▶ _TASK_: In the listing below, find the line holding "- PE moves: state" and the line holding "2. TURNS against". Write out those two lines and all lines between, exactly, and nothing more.

######

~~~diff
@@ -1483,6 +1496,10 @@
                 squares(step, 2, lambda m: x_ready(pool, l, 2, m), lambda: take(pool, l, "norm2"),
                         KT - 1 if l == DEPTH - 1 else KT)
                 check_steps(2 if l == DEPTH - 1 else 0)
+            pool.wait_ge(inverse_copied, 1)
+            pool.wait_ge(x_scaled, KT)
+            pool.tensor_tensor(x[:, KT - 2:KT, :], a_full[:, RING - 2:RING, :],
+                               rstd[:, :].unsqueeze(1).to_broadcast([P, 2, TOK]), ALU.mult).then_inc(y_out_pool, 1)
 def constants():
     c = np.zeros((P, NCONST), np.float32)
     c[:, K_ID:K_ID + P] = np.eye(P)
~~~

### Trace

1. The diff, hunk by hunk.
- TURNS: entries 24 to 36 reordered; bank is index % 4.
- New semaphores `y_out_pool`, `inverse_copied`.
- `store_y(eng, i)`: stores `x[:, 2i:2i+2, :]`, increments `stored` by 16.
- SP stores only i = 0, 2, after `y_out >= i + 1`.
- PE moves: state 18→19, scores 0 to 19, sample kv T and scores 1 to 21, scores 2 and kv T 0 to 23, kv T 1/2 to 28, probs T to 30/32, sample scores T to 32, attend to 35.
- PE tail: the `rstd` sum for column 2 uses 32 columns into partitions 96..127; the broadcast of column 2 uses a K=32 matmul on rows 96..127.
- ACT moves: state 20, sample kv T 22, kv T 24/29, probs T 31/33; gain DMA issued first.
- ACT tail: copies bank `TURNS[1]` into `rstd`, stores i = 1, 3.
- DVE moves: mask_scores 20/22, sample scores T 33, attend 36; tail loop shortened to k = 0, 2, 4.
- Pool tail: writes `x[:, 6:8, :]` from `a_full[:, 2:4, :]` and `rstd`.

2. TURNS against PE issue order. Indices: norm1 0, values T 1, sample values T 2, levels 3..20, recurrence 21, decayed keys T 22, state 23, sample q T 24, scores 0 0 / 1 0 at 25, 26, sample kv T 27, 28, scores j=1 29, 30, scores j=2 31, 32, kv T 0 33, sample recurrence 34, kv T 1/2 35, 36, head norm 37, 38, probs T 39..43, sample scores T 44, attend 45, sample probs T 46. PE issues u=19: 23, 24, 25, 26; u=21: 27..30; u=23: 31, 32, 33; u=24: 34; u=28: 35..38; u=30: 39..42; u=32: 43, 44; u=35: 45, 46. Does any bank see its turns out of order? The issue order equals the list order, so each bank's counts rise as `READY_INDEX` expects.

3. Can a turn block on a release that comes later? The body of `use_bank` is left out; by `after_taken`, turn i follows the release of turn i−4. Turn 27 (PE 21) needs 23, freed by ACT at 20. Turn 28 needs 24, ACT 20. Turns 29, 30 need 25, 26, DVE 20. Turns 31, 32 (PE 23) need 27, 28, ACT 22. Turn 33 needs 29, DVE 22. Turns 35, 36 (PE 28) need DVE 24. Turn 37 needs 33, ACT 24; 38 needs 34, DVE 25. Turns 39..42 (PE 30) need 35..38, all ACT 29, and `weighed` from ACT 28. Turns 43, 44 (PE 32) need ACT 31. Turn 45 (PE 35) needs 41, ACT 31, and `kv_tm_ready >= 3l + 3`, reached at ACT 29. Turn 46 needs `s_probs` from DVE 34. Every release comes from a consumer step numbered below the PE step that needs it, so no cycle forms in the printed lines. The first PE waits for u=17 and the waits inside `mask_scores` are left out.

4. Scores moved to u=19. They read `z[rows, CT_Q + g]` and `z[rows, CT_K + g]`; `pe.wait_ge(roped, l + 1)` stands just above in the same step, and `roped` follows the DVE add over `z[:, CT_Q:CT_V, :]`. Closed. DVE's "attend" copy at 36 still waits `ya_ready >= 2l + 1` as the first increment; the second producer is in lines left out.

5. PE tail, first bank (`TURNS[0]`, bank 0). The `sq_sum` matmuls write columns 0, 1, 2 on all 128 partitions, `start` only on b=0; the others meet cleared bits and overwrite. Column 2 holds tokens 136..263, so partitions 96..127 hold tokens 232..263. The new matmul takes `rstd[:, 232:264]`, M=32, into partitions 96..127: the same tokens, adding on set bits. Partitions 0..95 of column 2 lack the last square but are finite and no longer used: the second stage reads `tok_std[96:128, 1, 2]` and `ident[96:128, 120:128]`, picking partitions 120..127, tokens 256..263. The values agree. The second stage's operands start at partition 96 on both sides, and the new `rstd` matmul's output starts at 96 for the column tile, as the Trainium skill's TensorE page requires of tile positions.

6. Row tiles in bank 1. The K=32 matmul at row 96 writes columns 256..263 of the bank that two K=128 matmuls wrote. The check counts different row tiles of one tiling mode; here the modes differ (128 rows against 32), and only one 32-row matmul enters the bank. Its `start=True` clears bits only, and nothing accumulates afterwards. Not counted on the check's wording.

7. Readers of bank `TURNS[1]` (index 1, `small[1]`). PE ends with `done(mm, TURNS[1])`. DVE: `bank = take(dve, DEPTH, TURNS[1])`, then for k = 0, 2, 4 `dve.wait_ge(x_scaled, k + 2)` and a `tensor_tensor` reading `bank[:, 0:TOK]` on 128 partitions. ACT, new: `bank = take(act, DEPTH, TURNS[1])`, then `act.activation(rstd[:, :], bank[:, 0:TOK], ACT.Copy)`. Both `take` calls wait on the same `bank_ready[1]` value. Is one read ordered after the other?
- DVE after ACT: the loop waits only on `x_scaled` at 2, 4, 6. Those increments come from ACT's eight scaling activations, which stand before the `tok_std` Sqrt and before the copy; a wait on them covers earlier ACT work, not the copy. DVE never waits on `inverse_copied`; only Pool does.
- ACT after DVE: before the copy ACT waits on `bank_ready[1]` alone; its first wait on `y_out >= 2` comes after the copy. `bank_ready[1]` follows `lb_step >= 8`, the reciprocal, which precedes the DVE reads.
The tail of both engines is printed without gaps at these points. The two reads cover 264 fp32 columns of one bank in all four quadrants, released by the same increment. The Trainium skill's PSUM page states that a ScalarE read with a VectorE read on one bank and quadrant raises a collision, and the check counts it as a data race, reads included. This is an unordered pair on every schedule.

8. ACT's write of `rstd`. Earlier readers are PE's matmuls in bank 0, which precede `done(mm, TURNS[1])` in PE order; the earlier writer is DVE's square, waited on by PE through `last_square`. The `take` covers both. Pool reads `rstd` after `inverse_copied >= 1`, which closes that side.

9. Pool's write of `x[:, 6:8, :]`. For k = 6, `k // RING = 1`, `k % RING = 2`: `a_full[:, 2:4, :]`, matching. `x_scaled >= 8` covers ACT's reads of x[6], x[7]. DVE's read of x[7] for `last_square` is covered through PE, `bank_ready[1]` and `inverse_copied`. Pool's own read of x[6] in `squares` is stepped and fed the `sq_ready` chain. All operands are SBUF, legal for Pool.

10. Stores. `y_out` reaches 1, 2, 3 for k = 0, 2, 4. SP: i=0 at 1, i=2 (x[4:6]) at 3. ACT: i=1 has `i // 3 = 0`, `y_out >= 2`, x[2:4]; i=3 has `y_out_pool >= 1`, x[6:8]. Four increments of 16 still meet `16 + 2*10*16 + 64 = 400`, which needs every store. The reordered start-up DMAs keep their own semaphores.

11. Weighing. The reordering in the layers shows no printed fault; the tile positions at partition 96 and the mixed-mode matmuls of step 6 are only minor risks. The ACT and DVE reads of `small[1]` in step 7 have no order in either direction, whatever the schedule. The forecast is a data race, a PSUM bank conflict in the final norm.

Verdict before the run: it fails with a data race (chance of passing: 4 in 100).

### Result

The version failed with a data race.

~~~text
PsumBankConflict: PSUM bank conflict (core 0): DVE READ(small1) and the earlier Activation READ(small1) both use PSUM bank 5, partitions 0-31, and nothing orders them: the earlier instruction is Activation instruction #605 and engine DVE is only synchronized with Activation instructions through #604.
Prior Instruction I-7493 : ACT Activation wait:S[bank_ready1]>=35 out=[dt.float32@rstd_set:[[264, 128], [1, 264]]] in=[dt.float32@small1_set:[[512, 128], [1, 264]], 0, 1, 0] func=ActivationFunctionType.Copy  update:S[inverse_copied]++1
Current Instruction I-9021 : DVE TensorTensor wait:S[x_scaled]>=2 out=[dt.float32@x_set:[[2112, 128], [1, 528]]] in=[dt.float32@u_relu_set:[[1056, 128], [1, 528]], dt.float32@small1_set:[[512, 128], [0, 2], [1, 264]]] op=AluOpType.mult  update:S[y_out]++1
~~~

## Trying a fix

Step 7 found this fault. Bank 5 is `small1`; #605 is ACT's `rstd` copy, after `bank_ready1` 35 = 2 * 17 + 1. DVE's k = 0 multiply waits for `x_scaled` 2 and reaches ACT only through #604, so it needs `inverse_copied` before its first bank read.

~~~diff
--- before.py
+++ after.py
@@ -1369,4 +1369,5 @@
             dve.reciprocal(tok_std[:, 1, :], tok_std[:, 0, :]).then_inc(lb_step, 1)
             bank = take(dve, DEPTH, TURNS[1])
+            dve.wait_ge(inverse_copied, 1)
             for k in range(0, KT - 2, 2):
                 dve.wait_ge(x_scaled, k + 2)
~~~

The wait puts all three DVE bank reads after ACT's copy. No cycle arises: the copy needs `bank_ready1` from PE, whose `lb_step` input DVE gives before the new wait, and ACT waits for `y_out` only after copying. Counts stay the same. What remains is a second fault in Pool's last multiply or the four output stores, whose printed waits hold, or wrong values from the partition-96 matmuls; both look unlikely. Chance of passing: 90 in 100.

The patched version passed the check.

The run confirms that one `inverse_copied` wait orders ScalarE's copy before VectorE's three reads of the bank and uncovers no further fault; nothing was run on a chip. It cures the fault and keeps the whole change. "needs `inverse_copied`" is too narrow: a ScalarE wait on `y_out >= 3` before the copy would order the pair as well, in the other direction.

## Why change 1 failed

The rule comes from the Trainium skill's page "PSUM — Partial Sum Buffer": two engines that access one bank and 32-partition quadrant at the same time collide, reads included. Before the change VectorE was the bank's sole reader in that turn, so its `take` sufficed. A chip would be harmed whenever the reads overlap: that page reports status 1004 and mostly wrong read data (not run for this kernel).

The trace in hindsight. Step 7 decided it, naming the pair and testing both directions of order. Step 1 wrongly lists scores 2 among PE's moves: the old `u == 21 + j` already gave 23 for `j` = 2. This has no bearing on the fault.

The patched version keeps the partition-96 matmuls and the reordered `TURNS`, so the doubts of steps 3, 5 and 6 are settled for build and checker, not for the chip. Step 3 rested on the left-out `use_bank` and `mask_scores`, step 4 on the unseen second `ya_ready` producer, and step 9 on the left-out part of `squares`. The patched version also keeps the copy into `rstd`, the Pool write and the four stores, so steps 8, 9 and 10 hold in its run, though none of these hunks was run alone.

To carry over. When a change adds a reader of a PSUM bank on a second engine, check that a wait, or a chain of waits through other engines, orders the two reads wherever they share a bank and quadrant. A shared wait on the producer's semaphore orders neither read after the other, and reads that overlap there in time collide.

######

▶ _ANSWER BOX_:
- PE moves: state 18→19, scores 0 to 19, sample kv T and scores 1 to 21, scores 2 and kv T 0 to 23, kv T 1/2 to 28, probs T to 30/32, sample scores T to 32, attend to 35.
- PE tail: the `rstd` sum for column 2 uses 32 columns into partitions 96..127; the broadcast of column 2 uses a K=32 matmul on rows 96..127.
- ACT moves: state 20, sample kv T 22, kv T 24/29, probs T 31/33; gain DMA issued first.
- ACT tail: copies bank `TURNS[1]` into `rstd`, stores i = 1, 3.
- DVE moves: mask_scores 20/22, sample scores T 33, attend 36; tail loop shortened to k = 0, 2, 4.
- Pool tail: writes `x[:, 6:8, :]` from `a_full[:, 2:4, :]` and `rstd`.

2. TURNS against PE issue order. Indices: norm1 0, values T 1, sample values T 2, levels 3..20, recurrence 21, decayed keys T 22, state 23, sample q T 24, scores 0 0 / 1 0 at 25, 26, sample kv T 27, 28, scores j=1 29, 30, scores j=2 31, 32, kv T 0 33, sample recurrence 34, kv T 1/2 35, 36, head norm 37, 38, probs T 39..43, sample scores T 44, attend 45, sample probs T 46. PE issues u=19: 23, 24, 25, 26; u=21: 27..30; u=23: 31, 32, 33; u=24: 34; u=28: 35..38; u=30: 39..42; u=32: 43, 44; u=35: 45, 46. Does any bank see its turns out of order? The issue order equals the list order, so each bank's counts rise as `READY_INDEX` expects.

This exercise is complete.